_EXERCISE GOAL_. All lines from the one containing "pe_.wait_ge(acc_read[e % 2], OPEN" down to the one containing "pe_.wait_ge(best_ready, l +", both ends included, are to be given again exactly; omit the rest of the listing below.

_EXTRACTED INFORMATION_.
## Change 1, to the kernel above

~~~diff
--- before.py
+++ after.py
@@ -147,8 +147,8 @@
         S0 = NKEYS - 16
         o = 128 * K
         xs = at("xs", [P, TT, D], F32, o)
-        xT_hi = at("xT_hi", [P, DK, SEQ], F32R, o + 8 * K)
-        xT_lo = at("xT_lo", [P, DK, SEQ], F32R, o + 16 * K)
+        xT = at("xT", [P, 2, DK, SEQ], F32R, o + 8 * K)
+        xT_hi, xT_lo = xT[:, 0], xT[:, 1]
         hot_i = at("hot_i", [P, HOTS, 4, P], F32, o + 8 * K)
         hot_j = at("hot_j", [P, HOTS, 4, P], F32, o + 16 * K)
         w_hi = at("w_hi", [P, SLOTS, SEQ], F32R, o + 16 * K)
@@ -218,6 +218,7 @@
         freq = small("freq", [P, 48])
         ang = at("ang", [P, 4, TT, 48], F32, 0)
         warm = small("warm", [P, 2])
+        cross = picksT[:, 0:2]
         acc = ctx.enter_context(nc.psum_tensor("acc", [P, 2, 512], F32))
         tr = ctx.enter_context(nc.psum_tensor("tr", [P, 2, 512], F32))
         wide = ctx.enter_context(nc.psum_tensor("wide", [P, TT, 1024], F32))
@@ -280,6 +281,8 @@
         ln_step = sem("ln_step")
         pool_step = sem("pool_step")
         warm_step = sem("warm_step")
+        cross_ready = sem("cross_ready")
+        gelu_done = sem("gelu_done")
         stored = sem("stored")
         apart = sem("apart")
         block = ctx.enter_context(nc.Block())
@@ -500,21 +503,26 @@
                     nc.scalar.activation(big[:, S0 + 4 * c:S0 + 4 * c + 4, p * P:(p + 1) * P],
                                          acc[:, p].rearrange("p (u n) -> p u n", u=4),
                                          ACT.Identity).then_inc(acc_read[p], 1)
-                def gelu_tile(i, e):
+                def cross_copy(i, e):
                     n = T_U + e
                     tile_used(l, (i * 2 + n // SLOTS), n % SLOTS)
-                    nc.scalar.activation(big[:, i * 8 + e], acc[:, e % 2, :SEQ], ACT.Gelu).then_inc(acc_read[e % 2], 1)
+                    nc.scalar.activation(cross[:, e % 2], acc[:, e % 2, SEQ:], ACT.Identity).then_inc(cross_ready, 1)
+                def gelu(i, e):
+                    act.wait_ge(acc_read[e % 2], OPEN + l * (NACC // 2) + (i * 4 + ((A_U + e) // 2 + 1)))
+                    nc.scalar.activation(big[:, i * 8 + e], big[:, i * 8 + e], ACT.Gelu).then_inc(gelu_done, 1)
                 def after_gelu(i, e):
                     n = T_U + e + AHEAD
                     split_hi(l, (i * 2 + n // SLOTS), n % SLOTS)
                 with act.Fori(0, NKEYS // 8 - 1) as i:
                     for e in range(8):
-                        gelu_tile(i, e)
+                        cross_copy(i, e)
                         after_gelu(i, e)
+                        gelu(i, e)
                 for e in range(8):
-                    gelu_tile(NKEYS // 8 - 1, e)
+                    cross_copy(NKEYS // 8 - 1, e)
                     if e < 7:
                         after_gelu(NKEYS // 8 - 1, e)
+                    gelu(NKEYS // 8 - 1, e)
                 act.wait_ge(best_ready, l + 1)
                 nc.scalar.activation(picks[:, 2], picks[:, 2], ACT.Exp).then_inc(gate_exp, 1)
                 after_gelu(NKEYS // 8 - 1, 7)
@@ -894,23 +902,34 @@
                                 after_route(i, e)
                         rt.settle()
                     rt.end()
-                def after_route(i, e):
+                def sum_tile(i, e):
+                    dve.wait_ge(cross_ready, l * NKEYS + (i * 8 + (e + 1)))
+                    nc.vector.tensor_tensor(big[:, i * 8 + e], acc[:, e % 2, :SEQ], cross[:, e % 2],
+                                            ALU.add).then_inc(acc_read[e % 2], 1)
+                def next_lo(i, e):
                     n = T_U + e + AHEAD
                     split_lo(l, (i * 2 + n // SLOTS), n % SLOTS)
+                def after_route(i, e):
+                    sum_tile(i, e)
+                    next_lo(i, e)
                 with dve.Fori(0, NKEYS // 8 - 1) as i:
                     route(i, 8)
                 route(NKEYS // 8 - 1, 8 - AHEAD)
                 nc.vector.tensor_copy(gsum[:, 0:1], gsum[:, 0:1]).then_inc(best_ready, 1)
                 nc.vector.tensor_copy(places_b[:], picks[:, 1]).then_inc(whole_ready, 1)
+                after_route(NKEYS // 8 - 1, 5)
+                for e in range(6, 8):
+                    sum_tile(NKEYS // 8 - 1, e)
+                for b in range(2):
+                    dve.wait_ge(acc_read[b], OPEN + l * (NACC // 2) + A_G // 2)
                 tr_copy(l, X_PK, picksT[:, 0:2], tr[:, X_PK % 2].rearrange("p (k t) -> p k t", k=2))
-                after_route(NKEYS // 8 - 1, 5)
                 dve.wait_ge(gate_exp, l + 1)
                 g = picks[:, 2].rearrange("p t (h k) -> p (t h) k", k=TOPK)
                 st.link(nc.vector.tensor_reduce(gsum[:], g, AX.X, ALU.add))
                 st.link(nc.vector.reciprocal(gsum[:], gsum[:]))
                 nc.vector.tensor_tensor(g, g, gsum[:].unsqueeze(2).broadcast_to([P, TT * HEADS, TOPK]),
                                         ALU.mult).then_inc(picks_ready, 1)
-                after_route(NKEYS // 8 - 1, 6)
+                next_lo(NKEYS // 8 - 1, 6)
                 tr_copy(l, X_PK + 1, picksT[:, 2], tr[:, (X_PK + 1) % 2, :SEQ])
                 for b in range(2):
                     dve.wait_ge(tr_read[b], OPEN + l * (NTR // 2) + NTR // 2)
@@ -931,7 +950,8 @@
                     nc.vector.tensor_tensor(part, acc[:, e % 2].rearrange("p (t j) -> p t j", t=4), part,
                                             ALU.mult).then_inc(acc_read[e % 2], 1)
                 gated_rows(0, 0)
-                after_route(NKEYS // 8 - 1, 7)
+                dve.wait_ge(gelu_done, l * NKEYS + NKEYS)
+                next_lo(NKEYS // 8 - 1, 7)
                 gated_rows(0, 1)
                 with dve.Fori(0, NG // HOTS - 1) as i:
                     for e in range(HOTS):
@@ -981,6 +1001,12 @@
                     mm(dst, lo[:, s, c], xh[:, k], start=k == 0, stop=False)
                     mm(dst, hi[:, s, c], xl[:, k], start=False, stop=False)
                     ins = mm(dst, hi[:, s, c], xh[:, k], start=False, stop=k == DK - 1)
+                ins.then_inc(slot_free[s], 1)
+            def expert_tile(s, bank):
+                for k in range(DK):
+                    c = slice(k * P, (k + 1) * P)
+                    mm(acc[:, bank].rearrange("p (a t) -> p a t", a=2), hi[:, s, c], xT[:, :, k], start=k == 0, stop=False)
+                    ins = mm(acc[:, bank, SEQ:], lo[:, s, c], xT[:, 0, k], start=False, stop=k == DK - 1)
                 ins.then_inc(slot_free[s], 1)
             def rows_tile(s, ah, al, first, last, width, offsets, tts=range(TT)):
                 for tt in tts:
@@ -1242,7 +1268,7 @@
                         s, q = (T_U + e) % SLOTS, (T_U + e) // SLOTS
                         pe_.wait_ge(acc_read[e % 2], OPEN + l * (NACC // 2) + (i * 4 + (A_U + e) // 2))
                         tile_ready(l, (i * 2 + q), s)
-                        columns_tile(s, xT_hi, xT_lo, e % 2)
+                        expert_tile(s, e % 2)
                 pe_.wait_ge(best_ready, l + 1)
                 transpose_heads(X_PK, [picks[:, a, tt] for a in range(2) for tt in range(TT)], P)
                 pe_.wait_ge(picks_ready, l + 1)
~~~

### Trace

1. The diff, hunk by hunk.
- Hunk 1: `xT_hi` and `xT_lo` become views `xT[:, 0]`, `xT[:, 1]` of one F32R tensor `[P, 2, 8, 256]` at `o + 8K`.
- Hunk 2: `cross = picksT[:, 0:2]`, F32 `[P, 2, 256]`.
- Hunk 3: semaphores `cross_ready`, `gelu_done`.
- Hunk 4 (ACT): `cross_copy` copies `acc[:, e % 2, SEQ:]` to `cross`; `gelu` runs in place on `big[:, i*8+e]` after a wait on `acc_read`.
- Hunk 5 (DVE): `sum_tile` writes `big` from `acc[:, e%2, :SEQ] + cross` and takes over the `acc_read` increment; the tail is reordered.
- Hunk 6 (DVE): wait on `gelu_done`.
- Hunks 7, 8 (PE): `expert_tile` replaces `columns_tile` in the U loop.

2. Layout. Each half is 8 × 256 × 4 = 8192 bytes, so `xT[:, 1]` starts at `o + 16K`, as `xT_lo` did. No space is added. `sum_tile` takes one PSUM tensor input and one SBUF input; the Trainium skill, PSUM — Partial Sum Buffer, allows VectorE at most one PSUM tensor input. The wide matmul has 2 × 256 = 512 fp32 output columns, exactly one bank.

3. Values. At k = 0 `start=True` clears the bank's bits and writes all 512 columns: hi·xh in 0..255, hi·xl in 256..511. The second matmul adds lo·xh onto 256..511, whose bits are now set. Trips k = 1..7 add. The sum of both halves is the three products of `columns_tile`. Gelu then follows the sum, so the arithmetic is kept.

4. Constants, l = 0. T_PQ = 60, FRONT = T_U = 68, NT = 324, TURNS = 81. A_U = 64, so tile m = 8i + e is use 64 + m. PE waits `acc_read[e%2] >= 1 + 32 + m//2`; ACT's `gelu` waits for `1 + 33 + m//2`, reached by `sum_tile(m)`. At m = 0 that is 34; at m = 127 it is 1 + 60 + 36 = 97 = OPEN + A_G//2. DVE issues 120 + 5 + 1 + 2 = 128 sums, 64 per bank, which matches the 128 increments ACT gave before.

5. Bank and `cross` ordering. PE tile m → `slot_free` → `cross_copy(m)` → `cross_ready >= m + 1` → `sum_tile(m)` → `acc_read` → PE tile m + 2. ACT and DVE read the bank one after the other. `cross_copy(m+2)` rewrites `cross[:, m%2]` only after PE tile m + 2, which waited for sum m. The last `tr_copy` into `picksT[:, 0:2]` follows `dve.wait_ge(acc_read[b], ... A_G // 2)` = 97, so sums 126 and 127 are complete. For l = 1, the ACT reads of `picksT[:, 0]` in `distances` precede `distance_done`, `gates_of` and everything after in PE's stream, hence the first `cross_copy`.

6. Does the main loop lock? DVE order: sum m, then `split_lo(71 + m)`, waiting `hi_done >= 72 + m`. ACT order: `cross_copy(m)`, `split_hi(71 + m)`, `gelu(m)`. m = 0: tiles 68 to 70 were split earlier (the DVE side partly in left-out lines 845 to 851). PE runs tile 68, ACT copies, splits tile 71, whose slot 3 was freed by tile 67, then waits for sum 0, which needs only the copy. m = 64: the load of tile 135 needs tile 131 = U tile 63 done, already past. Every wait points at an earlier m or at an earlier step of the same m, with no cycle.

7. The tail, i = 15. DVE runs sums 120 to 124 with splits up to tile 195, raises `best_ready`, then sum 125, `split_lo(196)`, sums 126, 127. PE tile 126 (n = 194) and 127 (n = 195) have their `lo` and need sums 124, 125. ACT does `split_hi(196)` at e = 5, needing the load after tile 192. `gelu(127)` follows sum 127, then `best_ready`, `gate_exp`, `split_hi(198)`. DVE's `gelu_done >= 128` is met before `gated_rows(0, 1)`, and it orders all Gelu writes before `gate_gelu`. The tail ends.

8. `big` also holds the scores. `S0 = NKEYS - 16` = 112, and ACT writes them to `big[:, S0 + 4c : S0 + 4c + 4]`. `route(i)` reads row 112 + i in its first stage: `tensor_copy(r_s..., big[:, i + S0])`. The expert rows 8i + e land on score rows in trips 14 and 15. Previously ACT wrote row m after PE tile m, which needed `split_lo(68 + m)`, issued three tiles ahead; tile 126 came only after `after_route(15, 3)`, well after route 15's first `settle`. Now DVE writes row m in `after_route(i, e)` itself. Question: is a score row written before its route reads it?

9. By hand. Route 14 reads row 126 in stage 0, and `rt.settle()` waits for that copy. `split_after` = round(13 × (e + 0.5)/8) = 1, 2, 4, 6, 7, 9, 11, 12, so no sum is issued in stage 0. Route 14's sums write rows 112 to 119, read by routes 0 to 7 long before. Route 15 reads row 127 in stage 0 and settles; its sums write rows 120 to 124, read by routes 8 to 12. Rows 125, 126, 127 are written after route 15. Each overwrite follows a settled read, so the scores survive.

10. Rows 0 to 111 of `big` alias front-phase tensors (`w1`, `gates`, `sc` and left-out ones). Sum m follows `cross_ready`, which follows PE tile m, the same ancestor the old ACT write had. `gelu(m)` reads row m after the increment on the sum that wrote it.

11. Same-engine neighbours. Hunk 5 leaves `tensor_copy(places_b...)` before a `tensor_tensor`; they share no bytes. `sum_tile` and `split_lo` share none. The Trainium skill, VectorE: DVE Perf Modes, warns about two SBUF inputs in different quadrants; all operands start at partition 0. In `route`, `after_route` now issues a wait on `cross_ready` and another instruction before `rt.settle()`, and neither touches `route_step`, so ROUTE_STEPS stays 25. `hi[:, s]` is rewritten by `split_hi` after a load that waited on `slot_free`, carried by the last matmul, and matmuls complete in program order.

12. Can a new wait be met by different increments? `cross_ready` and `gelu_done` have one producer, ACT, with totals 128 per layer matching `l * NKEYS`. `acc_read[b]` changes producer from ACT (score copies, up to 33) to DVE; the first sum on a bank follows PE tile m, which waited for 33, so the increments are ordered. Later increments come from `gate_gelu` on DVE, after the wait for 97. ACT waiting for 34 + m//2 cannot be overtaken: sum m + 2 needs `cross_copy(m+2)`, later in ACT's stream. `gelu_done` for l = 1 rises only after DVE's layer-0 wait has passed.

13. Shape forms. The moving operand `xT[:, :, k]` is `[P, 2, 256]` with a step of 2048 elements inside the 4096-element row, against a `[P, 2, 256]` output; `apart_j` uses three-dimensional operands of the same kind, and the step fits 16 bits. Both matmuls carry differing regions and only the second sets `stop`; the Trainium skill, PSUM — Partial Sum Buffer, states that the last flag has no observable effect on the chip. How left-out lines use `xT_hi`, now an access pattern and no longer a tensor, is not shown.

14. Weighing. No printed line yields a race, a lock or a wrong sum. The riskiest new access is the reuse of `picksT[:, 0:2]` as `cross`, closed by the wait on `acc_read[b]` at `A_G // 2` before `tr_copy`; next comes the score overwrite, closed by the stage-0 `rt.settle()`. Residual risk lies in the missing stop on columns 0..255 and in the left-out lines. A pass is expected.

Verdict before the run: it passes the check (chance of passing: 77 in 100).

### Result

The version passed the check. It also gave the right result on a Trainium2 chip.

_REPLY TO THE EXERCISE_.
                         pe_.wait_ge(acc_read[e % 2], OPEN + l * (NACC // 2) + (i * 4 + (A_U + e) // 2))
                         tile_ready(l, (i * 2 + q), s)
-                        columns_tile(s, xT_hi, xT_lo, e % 2)
+                        expert_tile(s, e % 2)
                 pe_.wait_ge(best_ready, l + 1)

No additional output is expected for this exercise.